*RECORDS FOR THIS TASK*:
......

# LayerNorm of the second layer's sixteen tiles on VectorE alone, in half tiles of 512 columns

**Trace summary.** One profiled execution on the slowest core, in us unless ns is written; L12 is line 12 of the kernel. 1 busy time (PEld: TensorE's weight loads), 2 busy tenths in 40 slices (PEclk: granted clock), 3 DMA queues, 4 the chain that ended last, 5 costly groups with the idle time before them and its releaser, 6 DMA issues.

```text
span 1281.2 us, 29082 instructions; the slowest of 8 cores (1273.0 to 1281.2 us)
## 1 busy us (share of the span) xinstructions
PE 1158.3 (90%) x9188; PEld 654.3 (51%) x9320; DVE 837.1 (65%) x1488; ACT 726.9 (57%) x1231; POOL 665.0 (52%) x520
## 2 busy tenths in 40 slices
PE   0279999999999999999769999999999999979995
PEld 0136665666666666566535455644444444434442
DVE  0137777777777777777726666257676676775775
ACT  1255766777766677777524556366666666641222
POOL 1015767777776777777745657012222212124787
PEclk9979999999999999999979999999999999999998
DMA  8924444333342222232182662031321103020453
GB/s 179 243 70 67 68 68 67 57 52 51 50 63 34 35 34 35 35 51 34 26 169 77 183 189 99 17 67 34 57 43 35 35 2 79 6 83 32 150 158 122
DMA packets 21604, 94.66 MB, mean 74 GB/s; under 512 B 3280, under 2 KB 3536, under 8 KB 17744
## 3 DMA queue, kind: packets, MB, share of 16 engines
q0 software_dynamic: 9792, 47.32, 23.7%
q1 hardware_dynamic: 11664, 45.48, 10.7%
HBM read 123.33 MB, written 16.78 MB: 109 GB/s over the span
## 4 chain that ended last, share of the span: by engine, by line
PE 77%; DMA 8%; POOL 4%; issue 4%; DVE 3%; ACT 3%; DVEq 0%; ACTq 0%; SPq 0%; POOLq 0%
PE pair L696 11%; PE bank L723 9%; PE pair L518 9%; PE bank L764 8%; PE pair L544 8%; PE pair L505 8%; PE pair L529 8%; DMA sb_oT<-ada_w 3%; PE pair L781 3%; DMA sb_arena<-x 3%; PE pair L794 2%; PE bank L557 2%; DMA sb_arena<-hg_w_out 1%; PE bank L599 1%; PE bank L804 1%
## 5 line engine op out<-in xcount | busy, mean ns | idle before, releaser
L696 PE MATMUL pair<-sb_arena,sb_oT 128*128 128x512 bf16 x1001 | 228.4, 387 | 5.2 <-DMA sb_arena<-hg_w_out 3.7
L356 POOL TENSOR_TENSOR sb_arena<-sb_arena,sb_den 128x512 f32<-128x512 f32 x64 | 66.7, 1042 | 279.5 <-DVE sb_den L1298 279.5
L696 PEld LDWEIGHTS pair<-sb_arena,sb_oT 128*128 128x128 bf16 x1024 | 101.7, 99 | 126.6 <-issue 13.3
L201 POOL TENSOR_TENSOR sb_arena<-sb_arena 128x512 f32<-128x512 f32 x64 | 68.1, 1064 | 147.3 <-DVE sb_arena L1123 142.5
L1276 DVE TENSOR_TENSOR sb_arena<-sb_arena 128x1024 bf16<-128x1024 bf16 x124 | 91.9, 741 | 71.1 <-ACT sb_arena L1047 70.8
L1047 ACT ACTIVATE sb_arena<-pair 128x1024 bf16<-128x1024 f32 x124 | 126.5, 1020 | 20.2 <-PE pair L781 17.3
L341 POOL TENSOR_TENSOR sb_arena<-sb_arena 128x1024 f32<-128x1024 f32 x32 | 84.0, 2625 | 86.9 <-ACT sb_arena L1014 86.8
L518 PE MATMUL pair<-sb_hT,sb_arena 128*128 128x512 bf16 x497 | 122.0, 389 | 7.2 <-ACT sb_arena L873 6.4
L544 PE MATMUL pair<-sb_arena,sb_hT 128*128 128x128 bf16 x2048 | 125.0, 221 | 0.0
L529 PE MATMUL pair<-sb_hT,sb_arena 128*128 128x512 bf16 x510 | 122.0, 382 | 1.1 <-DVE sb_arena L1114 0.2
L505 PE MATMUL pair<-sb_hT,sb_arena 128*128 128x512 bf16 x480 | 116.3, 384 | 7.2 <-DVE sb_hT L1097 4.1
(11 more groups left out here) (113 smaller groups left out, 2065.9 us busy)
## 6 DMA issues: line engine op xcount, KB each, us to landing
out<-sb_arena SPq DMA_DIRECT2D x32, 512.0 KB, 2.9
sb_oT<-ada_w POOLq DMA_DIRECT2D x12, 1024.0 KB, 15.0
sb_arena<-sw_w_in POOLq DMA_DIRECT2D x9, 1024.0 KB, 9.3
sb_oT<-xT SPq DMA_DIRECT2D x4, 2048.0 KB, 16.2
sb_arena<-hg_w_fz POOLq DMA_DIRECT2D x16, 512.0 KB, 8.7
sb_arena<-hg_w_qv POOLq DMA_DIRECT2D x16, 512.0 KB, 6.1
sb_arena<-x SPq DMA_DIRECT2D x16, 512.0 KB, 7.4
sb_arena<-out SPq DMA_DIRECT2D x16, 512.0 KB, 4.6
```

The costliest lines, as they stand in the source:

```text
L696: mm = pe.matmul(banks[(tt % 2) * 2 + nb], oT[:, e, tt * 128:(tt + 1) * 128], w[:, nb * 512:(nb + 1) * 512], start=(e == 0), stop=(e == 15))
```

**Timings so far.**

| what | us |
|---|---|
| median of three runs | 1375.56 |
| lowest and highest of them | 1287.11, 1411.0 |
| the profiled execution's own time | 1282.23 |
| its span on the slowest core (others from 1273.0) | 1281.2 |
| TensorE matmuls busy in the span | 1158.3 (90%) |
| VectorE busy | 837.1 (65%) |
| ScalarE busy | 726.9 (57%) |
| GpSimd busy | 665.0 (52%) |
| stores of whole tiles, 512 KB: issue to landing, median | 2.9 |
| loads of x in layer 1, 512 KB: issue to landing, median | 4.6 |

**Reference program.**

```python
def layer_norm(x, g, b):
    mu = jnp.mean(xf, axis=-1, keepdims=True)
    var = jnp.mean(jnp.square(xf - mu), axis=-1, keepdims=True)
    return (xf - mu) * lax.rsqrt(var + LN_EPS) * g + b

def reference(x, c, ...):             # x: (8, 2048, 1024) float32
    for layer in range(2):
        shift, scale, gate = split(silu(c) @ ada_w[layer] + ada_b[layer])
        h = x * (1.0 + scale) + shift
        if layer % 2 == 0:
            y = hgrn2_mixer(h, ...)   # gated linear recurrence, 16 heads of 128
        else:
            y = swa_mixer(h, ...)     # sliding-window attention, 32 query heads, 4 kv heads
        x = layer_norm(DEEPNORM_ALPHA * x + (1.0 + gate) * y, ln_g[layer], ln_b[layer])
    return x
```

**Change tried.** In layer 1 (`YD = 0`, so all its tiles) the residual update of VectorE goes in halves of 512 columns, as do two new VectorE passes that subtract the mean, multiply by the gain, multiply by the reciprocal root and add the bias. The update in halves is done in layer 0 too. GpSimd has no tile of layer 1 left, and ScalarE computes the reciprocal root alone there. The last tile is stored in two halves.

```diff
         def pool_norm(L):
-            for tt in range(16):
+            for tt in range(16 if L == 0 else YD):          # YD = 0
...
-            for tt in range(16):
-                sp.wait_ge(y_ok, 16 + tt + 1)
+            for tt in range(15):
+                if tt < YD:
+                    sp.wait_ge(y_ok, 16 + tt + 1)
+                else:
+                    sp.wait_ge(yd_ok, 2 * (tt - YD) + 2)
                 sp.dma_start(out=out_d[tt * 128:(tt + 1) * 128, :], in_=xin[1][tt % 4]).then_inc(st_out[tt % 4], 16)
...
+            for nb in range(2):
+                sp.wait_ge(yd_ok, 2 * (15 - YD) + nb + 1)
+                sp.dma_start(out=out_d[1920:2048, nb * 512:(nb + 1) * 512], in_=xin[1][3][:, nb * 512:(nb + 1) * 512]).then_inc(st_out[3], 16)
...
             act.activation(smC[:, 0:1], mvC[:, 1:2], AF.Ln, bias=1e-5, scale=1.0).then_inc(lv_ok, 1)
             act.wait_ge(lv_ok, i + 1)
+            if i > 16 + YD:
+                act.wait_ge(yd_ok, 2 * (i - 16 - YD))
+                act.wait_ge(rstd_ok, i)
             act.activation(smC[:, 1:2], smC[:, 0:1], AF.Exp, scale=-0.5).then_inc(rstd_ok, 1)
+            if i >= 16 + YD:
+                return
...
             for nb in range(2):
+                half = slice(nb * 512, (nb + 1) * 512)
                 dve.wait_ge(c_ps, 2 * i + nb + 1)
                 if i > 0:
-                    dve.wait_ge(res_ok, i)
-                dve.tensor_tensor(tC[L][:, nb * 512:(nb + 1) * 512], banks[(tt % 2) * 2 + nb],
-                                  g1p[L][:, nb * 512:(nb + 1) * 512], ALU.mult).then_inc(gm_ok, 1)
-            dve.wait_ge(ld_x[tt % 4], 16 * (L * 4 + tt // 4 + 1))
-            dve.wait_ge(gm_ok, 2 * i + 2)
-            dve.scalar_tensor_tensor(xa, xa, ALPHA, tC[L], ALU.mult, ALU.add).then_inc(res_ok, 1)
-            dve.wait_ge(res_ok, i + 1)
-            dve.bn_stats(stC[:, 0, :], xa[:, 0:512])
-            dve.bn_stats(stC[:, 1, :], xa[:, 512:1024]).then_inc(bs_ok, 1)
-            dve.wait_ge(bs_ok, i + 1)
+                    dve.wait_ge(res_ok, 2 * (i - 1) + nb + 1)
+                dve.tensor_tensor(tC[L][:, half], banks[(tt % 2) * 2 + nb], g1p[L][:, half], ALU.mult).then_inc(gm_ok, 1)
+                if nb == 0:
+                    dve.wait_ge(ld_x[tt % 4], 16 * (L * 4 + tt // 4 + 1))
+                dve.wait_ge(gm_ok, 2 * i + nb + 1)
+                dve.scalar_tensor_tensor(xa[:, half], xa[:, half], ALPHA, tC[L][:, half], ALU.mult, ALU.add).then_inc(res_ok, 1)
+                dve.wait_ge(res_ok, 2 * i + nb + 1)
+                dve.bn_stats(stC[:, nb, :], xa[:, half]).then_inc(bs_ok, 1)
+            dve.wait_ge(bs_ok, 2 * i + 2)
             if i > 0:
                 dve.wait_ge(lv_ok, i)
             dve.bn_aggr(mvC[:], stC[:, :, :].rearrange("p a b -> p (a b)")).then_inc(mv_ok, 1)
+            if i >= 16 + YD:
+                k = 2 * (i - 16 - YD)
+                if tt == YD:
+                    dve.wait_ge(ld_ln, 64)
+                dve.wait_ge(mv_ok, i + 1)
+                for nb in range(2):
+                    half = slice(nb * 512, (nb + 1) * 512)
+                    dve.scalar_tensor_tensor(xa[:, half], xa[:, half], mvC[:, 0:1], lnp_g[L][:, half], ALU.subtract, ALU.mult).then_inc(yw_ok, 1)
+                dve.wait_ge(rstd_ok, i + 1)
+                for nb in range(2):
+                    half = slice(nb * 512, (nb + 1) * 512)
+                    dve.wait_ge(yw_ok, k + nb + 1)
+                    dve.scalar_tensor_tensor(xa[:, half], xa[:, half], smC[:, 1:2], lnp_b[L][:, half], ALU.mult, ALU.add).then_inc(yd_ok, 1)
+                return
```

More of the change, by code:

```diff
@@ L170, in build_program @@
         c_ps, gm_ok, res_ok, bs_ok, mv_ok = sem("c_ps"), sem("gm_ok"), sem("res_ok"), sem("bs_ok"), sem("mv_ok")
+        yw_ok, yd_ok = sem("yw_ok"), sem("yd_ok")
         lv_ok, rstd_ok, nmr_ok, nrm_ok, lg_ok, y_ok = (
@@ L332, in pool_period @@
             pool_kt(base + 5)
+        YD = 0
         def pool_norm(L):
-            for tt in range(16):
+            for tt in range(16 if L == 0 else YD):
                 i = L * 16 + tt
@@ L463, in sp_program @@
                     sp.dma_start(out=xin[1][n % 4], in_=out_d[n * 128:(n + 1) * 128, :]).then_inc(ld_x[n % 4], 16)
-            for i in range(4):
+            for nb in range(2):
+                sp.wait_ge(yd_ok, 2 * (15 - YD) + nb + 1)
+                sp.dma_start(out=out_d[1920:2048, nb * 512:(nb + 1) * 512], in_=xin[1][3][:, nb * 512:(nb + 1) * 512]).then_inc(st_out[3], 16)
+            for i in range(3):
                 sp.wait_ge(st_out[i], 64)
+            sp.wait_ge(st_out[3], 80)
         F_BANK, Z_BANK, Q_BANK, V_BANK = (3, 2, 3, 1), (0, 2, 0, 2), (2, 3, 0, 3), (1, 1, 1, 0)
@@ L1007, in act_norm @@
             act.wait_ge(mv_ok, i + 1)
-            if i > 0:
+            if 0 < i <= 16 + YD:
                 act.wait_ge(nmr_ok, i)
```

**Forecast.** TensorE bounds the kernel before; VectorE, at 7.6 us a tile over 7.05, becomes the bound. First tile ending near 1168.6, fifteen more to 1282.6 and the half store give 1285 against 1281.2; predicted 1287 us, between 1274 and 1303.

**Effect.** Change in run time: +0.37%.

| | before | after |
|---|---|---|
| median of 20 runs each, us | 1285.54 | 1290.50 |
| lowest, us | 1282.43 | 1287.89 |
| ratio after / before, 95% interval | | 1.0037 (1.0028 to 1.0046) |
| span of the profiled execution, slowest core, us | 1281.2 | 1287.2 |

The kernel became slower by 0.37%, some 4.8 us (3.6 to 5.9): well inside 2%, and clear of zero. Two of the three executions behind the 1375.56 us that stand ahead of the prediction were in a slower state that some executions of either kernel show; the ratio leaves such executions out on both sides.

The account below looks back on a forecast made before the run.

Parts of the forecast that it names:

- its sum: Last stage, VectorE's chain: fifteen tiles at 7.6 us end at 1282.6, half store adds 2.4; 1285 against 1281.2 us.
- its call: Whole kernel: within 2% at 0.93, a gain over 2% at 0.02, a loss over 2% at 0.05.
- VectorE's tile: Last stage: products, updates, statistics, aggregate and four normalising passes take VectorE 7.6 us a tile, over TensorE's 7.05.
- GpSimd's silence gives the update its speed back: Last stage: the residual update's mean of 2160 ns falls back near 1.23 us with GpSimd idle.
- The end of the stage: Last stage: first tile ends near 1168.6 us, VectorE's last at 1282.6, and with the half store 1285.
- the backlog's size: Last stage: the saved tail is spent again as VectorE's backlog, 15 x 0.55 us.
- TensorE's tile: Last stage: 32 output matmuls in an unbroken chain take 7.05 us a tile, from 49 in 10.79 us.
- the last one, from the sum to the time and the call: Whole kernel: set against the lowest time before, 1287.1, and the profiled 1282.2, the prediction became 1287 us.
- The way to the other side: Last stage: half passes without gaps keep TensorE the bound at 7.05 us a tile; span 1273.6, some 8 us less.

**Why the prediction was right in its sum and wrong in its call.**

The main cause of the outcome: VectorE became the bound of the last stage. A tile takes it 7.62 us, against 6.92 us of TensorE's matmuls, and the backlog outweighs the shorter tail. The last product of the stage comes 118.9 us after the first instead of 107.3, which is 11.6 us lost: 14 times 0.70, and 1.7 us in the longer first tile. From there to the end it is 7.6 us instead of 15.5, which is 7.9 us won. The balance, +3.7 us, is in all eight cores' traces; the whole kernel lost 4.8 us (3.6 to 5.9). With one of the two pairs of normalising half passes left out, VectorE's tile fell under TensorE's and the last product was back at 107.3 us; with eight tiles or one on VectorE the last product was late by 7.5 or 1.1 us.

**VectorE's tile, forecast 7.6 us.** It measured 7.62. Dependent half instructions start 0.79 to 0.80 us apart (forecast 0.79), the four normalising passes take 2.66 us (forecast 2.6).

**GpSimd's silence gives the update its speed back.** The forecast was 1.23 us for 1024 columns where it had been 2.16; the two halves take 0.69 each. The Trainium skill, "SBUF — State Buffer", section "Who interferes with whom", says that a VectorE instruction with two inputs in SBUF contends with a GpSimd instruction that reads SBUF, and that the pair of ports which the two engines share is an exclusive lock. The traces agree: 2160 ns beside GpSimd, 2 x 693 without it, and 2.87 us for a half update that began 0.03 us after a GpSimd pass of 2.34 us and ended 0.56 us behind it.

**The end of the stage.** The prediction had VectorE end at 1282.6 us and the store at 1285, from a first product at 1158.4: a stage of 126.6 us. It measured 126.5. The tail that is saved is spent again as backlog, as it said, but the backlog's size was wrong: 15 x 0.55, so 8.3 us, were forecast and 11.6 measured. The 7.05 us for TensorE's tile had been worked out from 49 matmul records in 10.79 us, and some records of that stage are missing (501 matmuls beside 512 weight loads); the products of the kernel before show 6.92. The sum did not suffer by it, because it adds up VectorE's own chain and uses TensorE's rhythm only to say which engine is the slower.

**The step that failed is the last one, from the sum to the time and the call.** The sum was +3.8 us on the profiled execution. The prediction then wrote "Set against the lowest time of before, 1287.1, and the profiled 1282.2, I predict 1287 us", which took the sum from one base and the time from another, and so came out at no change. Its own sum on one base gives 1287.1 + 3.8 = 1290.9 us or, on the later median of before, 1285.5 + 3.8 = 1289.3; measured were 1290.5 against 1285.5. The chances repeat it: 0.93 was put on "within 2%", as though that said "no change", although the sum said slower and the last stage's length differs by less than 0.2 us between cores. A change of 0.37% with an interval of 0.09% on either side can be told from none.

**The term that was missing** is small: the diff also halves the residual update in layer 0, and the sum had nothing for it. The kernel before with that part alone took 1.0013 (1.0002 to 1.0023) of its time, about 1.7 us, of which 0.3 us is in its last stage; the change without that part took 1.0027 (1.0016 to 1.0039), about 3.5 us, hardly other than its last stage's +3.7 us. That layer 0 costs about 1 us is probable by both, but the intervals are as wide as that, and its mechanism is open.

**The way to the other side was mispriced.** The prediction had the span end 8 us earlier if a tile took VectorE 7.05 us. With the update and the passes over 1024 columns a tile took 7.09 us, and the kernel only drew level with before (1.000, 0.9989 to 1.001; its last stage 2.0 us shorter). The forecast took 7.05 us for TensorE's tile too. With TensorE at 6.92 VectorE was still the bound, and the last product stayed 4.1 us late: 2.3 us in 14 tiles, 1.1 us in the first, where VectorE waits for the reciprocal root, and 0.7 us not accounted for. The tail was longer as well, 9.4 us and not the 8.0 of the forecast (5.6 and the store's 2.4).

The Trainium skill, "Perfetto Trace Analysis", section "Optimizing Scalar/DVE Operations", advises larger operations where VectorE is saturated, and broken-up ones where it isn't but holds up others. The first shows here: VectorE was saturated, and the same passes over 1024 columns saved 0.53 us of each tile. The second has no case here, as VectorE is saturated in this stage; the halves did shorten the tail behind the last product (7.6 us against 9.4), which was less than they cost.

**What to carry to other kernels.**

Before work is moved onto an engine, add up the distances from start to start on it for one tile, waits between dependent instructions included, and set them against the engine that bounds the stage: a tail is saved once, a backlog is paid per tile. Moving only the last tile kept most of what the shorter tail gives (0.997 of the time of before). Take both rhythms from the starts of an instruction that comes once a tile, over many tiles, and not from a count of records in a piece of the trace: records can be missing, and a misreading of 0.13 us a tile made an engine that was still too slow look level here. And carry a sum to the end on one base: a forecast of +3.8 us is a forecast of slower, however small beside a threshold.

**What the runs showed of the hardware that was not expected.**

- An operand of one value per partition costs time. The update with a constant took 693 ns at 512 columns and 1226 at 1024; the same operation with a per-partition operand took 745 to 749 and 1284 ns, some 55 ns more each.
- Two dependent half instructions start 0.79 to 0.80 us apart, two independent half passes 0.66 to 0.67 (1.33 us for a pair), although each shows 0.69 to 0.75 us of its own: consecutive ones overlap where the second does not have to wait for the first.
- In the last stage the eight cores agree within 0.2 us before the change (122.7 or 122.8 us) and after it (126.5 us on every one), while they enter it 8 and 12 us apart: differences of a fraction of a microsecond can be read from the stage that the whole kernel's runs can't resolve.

......

*ACTIVITY*:
Across the listing above, report every line where "written" occurs.

*EXERCISE RESULT*:
**Trace summary.** One profiled execution on the slowest core, in us unless ns is written; L12 is line 12 of the kernel. 1 busy time (PEld: TensorE's weight loads), 2 busy tenths in 40 slices (PEclk: granted clock), 3 DMA queues, 4 the chain that ended last, 5 costly groups with the idle time before them and its releaser, 6 DMA issues.
HBM read 123.33 MB, written 16.78 MB: 109 GB/s over the span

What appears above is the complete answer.